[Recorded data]

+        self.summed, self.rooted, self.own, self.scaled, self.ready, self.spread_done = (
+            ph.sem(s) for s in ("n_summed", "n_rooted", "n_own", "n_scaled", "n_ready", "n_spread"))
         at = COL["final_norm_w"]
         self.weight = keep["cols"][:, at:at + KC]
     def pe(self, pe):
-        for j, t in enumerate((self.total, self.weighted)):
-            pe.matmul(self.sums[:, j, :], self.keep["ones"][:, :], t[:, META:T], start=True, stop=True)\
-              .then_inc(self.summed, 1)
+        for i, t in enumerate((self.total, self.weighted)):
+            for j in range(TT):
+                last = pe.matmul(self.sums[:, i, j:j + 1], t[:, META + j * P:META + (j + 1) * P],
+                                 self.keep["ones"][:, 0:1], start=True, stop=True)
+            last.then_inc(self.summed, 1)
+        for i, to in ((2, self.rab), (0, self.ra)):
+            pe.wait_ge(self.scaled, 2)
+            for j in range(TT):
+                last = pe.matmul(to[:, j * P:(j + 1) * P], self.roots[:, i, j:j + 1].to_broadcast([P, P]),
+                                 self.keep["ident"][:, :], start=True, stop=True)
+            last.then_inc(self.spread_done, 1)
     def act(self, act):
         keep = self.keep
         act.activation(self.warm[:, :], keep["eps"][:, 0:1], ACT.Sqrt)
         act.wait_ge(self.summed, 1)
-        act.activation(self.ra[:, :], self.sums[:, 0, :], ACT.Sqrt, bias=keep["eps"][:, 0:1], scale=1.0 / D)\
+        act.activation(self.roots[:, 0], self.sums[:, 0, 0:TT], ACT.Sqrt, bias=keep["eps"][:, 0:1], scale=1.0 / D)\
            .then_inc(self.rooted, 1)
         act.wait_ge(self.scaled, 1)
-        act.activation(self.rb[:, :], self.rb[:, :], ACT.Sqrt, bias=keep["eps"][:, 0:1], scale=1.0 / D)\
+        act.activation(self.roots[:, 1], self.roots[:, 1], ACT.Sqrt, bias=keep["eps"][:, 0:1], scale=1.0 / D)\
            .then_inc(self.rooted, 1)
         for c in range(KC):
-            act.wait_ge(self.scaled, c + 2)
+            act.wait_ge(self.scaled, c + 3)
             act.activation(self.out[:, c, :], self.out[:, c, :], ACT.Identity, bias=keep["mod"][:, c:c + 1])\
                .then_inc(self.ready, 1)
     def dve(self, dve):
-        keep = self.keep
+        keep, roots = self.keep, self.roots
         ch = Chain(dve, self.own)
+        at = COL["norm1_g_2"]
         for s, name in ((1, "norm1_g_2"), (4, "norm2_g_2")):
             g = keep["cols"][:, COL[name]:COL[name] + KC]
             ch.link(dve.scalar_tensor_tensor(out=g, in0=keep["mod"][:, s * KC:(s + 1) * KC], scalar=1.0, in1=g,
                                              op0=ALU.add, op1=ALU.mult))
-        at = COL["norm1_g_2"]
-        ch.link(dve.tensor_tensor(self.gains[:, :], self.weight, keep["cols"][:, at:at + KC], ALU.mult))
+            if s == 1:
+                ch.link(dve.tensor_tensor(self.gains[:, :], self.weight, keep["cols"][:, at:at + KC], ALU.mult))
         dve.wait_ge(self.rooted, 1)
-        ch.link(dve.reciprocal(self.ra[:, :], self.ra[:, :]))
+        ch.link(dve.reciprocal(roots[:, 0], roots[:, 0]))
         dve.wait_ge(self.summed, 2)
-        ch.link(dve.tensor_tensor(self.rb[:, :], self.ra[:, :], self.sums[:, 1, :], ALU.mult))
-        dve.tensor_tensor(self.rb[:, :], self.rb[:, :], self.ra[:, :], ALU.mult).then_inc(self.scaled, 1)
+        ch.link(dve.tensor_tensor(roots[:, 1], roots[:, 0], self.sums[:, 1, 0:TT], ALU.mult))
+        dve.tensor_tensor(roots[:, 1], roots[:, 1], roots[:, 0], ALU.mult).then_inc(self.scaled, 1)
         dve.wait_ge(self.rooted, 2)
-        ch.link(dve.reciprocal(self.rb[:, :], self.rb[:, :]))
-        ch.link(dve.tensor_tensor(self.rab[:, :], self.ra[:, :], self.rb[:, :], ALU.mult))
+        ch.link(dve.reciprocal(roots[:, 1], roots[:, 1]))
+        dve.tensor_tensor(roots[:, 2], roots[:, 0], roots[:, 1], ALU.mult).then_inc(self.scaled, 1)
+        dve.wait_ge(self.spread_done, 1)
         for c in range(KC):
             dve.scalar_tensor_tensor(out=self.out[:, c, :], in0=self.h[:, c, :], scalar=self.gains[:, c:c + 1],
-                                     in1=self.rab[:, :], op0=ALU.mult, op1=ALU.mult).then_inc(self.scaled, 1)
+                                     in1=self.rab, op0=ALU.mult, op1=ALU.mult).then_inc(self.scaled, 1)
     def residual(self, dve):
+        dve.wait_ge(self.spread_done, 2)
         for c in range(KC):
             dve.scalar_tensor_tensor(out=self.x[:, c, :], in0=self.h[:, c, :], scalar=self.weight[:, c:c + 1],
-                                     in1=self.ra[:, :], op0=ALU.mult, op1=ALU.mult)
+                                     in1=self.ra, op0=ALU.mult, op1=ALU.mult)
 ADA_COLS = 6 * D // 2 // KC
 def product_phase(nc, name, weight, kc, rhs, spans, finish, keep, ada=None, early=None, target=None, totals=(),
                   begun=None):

* _Exercise instructions_: Start with the first line of the data and print every line exactly. The line containing "pe.matmul(self.sums[:, i, j:j" is the last one to include.

* _Finished task_:
+        self.summed, self.rooted, self.own, self.scaled, self.ready, self.spread_done = (
+            ph.sem(s) for s in ("n_summed", "n_rooted", "n_own", "n_scaled", "n_ready", "n_spread"))
         at = COL["final_norm_w"]
         self.weight = keep["cols"][:, at:at + KC]
     def pe(self, pe):
-        for j, t in enumerate((self.total, self.weighted)):
-            pe.matmul(self.sums[:, j, :], self.keep["ones"][:, :], t[:, META:T], start=True, stop=True)\
-              .then_inc(self.summed, 1)
+        for i, t in enumerate((self.total, self.weighted)):
+            for j in range(TT):
+                last = pe.matmul(self.sums[:, i, j:j + 1], t[:, META + j * P:META + (j + 1) * P],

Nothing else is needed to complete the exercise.